▸ **RECORD EXTRACTS**
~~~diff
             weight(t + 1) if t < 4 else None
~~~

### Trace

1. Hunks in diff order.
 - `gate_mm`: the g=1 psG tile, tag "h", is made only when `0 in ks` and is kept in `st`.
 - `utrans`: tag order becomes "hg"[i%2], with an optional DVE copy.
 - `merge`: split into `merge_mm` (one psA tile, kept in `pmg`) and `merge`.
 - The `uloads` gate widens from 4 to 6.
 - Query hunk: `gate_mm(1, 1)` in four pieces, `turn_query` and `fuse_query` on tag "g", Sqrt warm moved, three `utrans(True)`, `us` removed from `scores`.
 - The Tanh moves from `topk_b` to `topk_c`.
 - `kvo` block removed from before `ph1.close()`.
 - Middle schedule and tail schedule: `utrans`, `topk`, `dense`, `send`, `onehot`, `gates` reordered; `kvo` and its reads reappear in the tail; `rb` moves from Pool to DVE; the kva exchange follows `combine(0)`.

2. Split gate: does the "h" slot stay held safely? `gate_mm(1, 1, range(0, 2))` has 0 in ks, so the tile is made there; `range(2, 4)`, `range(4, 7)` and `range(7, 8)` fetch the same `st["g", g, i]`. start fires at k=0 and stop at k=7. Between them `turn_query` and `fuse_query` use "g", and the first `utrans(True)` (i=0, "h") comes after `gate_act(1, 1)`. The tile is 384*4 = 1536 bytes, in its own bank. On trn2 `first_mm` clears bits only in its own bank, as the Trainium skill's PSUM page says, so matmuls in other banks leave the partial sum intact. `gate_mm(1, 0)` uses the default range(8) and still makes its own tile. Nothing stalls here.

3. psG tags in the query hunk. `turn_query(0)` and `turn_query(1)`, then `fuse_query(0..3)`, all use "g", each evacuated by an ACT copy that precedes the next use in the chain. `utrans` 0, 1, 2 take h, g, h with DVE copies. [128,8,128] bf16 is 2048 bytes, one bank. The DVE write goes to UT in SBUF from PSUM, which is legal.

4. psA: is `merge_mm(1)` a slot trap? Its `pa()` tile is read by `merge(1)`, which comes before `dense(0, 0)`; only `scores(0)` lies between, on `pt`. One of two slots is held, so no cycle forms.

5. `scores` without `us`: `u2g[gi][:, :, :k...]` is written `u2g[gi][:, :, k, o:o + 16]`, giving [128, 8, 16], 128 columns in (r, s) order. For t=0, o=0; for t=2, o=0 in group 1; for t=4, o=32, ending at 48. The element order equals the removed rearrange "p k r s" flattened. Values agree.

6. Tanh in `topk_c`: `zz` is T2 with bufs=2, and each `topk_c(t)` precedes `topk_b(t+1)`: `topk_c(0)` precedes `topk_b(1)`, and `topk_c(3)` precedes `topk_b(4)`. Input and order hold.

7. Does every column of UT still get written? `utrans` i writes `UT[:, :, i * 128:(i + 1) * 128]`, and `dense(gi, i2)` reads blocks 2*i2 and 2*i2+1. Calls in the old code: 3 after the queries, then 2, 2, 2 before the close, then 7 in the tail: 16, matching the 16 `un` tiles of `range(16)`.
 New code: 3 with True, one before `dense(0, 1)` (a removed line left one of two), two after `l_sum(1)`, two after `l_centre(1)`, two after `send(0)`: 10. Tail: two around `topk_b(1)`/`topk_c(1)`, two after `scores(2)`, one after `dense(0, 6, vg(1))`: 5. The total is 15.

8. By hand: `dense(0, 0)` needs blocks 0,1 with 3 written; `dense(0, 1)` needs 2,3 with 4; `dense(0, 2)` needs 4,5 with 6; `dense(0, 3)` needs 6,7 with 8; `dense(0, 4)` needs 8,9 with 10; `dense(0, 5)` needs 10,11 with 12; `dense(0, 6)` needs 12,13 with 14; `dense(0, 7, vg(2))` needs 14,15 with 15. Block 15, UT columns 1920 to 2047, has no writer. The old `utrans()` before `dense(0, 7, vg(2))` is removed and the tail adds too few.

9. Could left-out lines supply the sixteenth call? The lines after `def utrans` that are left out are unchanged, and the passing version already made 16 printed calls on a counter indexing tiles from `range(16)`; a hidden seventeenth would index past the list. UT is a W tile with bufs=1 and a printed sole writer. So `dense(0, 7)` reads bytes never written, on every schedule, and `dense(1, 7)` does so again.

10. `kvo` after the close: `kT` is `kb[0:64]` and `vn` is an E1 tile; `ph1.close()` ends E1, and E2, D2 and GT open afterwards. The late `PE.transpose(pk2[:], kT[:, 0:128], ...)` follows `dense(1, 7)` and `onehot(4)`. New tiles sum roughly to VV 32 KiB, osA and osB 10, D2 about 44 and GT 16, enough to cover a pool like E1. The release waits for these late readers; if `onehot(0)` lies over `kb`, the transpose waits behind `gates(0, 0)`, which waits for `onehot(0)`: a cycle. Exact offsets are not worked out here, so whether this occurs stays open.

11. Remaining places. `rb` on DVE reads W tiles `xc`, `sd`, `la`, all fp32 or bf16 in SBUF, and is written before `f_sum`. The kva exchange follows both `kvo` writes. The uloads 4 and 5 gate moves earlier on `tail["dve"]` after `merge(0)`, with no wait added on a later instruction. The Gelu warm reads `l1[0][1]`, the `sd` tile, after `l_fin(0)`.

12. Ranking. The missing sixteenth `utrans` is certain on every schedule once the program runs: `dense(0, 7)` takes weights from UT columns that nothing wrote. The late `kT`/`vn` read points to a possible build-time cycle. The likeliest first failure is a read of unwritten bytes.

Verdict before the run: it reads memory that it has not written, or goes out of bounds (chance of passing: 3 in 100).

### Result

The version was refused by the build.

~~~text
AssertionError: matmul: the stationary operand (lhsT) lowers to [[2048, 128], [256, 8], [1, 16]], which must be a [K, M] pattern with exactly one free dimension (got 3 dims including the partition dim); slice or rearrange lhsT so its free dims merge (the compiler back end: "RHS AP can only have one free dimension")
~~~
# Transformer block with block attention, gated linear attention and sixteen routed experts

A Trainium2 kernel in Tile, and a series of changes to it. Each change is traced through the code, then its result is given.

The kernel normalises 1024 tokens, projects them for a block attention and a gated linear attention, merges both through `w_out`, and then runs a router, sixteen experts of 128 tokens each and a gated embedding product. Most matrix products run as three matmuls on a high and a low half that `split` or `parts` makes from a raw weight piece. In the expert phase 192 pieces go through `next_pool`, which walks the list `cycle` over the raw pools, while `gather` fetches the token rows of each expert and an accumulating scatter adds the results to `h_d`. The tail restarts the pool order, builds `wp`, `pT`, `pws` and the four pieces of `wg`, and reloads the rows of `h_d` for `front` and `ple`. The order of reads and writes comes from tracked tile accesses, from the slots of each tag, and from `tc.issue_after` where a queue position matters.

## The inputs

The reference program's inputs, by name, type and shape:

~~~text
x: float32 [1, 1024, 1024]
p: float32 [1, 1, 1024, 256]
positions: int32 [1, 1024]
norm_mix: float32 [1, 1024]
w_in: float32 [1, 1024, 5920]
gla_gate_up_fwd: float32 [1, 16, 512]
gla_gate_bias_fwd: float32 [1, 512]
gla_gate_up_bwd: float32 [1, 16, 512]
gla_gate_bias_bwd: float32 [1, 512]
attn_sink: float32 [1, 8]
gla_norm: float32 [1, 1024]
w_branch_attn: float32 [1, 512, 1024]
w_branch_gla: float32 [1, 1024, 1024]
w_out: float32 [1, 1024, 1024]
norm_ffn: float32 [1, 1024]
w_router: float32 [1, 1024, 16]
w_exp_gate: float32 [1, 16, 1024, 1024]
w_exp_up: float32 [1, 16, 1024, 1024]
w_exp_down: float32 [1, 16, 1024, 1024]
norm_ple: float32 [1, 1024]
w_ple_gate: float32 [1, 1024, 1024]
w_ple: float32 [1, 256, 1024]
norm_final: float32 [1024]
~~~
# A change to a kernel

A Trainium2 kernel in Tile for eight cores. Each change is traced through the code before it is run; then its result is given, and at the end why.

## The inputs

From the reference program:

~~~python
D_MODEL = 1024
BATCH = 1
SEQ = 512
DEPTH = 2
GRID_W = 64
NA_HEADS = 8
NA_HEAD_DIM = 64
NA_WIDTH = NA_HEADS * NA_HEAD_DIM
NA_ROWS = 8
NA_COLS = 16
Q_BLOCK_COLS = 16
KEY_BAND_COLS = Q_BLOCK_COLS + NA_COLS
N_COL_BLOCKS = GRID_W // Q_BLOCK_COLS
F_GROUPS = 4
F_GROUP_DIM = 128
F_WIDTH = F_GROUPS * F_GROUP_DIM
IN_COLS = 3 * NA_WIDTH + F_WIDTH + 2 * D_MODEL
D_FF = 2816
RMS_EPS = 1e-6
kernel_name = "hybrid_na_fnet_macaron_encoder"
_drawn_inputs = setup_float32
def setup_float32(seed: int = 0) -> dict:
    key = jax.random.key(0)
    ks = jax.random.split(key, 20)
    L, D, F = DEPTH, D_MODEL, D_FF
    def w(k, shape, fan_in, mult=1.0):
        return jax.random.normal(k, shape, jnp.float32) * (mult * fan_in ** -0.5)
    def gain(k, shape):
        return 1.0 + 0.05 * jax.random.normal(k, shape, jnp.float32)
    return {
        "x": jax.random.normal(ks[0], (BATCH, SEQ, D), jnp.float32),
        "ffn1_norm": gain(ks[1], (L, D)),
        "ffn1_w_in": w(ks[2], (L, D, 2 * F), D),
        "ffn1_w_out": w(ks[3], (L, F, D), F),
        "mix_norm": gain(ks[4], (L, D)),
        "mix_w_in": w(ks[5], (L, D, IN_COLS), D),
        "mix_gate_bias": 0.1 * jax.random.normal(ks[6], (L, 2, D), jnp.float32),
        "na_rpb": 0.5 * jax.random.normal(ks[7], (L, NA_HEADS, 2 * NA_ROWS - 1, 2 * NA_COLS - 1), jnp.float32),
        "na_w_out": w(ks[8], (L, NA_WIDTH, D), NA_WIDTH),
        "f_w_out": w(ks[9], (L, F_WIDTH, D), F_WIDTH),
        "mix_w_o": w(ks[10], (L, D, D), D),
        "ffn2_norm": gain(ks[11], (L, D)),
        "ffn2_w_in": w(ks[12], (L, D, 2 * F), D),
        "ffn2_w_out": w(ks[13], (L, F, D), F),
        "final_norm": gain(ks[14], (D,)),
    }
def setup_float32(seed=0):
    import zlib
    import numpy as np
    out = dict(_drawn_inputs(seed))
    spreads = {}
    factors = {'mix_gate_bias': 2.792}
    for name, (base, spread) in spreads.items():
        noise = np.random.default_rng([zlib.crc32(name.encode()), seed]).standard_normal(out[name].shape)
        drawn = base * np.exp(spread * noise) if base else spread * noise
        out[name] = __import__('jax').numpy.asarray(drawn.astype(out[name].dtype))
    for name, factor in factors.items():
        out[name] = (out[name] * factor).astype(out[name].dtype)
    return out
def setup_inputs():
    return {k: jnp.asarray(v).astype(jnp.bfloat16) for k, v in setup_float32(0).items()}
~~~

▸ **TASK PROMPT**
Find the line with "psA tile, kept" in the entries above. Retype it and each line after it, exactly, through the line with "- Middle schedule", and stop there.

▸ **SOLUTION BELOW**
 - `merge`: split into `merge_mm` (one psA tile, kept in `pmg`) and `merge`.
 - The `uloads` gate widens from 4 to 6.
 - Query hunk: `gate_mm(1, 1)` in four pieces, `turn_query` and `fuse_query` on tag "g", Sqrt warm moved, three `utrans(True)`, `us` removed from `scores`.
 - The Tanh moves from `topk_b` to `topk_c`.
 - `kvo` block removed from before `ph1.close()`.
 - Middle schedule and tail schedule: `utrans`, `topk`, `dense`, `send`, `onehot`, `gates` reordered; `kvo` and its reads reappear in the tail; `rb` moves from Pool to DVE; the kva exchange follows `combine(0)`.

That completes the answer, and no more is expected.